[Data records]
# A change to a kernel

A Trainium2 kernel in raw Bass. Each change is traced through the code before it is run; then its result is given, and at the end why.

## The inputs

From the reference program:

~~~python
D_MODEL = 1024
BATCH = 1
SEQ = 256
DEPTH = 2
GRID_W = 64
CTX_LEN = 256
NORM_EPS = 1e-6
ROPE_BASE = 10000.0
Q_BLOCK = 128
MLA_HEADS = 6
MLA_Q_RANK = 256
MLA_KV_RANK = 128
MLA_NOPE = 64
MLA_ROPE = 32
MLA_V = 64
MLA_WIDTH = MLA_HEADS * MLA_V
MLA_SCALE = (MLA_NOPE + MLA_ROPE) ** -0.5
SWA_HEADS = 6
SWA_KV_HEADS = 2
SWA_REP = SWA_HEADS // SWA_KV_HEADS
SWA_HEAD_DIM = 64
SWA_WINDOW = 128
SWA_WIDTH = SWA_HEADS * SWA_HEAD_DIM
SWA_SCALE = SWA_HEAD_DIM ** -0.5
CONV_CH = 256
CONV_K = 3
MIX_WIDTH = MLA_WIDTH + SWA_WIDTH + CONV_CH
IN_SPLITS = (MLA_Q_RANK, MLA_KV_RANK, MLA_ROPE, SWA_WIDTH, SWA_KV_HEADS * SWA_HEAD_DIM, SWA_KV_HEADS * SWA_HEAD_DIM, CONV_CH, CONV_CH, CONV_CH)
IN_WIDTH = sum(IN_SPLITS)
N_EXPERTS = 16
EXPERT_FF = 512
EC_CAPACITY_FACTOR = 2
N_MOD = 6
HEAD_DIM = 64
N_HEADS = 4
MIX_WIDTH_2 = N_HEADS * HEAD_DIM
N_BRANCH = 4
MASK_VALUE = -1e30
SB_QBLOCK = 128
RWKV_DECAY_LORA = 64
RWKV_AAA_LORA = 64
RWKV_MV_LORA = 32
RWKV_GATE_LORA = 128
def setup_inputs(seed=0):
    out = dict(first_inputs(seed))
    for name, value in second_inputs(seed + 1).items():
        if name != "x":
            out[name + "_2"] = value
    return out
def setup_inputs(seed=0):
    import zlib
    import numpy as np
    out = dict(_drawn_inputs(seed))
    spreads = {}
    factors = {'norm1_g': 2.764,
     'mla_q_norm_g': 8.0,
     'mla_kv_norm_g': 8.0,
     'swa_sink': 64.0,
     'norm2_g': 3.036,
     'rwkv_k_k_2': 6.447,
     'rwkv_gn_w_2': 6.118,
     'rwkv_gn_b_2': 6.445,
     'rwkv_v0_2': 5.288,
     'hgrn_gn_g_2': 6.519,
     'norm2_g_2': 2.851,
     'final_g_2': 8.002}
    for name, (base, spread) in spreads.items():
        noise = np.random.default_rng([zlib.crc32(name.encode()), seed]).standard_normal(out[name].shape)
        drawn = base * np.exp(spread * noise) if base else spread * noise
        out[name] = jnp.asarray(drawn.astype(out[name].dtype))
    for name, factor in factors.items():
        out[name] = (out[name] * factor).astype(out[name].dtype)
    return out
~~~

* Your assignment
The answer must be a single number: the count of lines above that contain the word "change".

* Written response
2